◆ Task goal ◆
Among the lines below, list those containing the string "FusedRegOps".
● ● ● ●
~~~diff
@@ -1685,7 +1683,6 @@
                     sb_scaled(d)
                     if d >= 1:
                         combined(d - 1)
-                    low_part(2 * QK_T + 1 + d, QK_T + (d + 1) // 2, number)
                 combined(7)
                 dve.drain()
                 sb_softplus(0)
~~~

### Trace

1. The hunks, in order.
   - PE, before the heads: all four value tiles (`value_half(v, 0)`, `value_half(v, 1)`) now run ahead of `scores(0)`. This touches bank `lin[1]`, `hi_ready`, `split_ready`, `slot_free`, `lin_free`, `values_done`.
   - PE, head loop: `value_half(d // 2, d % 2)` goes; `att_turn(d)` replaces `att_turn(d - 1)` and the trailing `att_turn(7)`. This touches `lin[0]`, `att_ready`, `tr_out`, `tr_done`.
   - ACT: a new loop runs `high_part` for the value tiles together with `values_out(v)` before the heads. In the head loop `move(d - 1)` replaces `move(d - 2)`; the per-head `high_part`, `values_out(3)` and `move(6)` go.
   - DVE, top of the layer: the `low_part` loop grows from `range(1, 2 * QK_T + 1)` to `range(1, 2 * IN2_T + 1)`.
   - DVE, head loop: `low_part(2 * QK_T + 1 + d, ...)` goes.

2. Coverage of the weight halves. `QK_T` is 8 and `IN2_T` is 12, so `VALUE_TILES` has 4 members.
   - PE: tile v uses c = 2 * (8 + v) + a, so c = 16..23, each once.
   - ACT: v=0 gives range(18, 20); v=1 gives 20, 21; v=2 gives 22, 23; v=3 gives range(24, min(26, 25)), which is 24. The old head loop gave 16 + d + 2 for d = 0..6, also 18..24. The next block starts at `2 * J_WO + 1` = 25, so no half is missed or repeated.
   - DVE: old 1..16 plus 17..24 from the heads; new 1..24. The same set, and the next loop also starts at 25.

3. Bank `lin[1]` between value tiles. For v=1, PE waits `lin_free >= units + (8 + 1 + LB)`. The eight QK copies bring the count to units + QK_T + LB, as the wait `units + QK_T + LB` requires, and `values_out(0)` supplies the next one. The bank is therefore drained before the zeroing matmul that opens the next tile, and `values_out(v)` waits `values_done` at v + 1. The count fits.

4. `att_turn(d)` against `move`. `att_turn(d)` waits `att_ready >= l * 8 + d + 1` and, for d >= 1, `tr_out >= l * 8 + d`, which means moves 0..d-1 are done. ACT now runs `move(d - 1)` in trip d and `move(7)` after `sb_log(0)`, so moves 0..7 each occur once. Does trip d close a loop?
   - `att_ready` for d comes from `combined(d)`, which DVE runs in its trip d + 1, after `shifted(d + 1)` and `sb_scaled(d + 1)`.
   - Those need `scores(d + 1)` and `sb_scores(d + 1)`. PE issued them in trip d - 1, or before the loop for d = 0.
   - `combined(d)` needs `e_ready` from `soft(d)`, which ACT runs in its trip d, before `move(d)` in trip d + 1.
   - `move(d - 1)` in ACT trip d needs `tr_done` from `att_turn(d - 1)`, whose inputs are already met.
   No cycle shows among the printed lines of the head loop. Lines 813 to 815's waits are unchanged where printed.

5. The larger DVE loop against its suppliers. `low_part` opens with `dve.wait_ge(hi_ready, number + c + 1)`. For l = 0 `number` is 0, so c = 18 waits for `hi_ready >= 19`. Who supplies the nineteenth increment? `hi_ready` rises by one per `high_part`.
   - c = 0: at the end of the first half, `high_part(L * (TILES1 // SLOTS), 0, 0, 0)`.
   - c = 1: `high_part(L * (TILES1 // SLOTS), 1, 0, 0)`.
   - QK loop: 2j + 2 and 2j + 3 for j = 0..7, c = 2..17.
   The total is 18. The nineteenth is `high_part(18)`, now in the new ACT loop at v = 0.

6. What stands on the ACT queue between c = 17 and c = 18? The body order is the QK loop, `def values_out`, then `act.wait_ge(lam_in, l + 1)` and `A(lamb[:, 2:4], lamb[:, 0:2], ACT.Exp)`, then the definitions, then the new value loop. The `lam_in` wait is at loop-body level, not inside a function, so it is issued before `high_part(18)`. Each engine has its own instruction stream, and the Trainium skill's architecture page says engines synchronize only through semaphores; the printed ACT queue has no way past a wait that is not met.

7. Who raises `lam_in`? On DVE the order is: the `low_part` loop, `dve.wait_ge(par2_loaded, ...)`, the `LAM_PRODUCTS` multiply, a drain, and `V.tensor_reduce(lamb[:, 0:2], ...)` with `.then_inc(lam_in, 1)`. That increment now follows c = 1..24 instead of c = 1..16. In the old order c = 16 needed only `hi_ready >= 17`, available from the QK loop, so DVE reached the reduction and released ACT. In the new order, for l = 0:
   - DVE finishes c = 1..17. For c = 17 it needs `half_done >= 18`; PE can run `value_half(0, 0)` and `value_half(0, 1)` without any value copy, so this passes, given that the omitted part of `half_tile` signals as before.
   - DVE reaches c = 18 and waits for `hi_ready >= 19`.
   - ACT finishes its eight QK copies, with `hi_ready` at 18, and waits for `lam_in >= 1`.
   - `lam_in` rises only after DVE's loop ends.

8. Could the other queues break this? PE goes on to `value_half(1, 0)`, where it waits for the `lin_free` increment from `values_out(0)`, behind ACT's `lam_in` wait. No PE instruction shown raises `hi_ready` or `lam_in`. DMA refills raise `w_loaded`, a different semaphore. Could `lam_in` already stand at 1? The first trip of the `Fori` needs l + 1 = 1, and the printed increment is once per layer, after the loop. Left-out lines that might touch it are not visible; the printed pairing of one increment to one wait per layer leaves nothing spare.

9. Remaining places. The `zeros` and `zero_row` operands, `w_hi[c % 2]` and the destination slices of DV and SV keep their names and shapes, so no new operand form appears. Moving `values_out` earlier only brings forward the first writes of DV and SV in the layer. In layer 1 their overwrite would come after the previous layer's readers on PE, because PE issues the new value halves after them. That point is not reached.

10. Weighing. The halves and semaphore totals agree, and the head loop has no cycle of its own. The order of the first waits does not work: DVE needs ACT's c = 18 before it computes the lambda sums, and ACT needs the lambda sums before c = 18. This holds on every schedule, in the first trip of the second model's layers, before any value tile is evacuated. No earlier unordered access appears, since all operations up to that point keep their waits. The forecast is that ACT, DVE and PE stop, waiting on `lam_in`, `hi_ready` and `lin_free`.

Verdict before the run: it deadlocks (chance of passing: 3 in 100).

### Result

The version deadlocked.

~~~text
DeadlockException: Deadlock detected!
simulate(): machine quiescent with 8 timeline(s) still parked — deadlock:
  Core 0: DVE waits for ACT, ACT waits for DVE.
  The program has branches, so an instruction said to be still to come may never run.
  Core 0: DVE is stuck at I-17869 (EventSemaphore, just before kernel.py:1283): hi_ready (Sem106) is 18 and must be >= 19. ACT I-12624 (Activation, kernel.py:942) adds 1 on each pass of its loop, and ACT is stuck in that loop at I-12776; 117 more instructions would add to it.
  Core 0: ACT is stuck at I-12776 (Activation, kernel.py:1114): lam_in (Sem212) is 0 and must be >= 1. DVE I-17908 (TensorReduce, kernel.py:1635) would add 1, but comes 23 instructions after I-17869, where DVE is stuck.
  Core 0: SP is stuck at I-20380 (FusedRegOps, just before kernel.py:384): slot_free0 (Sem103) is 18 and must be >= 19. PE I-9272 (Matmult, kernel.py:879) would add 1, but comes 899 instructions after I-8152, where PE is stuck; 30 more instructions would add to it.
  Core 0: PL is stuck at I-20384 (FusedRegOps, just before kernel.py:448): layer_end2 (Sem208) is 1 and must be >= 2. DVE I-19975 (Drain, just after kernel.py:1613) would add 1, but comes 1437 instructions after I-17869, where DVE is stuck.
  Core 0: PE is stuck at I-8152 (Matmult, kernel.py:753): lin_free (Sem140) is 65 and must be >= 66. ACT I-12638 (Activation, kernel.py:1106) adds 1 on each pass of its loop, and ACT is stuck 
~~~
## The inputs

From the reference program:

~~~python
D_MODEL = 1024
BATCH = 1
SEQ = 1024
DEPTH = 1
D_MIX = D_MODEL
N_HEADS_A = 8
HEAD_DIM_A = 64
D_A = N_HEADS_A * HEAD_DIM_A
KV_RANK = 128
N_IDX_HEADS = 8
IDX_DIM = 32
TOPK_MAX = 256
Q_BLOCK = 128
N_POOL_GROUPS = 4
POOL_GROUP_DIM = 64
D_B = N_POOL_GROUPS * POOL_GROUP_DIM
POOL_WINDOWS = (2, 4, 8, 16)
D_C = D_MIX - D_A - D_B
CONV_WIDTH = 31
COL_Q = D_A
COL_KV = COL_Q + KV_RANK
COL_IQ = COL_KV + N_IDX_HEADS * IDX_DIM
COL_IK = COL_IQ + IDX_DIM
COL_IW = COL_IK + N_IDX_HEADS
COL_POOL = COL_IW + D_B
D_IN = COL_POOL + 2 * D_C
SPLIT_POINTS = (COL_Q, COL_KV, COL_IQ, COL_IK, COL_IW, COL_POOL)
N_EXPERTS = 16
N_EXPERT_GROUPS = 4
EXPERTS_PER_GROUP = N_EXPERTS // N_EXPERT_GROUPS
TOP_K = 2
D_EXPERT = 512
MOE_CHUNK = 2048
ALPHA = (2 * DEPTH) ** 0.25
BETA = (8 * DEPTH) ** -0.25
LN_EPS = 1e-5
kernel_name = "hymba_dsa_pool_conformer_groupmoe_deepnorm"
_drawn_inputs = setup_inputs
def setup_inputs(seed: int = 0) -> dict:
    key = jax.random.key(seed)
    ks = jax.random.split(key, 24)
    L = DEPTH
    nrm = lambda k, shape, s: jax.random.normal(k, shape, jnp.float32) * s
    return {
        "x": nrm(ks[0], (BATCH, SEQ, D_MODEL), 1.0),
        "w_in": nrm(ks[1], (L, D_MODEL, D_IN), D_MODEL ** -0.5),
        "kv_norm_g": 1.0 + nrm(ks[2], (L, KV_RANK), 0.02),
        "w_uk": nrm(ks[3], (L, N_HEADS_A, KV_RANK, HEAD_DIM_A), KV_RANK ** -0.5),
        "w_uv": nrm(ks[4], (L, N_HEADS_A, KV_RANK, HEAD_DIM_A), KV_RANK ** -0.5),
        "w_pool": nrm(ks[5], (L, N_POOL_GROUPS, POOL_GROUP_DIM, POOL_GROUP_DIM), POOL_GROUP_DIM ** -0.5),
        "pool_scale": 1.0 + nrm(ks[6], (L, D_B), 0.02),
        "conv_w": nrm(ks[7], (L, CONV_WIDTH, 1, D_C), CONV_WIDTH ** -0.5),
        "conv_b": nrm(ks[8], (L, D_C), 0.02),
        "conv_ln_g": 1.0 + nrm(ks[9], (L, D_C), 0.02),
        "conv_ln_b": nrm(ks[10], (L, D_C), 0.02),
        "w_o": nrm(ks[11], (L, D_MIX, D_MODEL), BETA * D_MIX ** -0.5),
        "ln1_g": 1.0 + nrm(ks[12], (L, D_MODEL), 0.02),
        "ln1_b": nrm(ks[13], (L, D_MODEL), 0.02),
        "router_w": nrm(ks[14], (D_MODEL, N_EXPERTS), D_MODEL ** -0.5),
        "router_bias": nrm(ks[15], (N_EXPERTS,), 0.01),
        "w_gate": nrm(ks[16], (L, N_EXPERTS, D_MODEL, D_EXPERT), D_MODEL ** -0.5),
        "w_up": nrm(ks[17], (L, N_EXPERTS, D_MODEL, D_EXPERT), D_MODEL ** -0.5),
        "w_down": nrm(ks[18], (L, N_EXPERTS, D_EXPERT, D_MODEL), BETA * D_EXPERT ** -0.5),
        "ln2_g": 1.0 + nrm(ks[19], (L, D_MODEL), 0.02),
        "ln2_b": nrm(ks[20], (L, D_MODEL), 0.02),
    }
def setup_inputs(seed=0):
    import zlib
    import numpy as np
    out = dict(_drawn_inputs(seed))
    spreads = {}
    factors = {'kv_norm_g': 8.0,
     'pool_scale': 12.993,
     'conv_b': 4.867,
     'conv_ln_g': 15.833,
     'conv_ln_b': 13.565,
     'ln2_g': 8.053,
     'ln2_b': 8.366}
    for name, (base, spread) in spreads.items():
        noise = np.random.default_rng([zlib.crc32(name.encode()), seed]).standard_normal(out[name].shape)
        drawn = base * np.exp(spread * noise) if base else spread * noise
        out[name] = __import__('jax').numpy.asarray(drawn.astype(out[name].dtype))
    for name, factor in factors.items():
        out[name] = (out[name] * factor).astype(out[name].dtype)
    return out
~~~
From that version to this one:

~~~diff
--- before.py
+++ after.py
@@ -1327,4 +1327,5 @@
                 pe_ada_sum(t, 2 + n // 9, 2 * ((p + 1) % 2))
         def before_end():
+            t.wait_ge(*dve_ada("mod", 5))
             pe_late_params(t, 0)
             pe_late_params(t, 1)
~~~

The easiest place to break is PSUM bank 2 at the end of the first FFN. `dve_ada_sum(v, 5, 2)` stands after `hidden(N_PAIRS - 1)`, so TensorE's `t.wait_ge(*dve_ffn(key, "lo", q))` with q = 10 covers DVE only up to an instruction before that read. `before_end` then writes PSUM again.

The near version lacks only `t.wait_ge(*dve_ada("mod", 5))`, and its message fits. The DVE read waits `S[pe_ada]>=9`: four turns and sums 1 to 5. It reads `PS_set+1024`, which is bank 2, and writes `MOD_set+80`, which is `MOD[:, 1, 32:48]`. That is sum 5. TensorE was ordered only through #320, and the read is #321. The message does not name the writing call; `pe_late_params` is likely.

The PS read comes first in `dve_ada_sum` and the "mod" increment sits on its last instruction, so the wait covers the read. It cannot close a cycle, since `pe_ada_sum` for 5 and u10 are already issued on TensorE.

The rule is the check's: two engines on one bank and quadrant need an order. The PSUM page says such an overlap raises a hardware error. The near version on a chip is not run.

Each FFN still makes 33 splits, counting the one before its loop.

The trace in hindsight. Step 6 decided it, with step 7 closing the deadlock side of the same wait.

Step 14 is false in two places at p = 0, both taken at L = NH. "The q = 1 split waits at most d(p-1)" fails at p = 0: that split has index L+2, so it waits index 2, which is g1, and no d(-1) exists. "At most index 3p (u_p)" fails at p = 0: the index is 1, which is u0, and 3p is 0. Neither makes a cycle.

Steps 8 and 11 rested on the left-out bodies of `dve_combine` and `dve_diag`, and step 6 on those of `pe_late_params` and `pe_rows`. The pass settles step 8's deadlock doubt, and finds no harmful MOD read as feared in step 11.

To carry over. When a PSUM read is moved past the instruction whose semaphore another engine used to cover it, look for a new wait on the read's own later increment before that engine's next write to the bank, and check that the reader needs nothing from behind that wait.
● ● ● ●
◆ Answer space ◆
  Core 0: SP is stuck at I-20380 (FusedRegOps, just before kernel.py:384): slot_free0 (Sem103) is 18 and must be >= 19. PE I-9272 (Matmult, kernel.py:879) would add 1, but comes 899 instructions after I-8152, where PE is stuck; 30 more instructions would add to it.
  Core 0: PL is stuck at I-20384 (FusedRegOps, just before kernel.py:448): layer_end2 (Sem208) is 1 and must be >= 2. DVE I-19975 (Drain, just after kernel.py:1613) would add 1, but comes 1437 instructions after I-17869, where DVE is stuck.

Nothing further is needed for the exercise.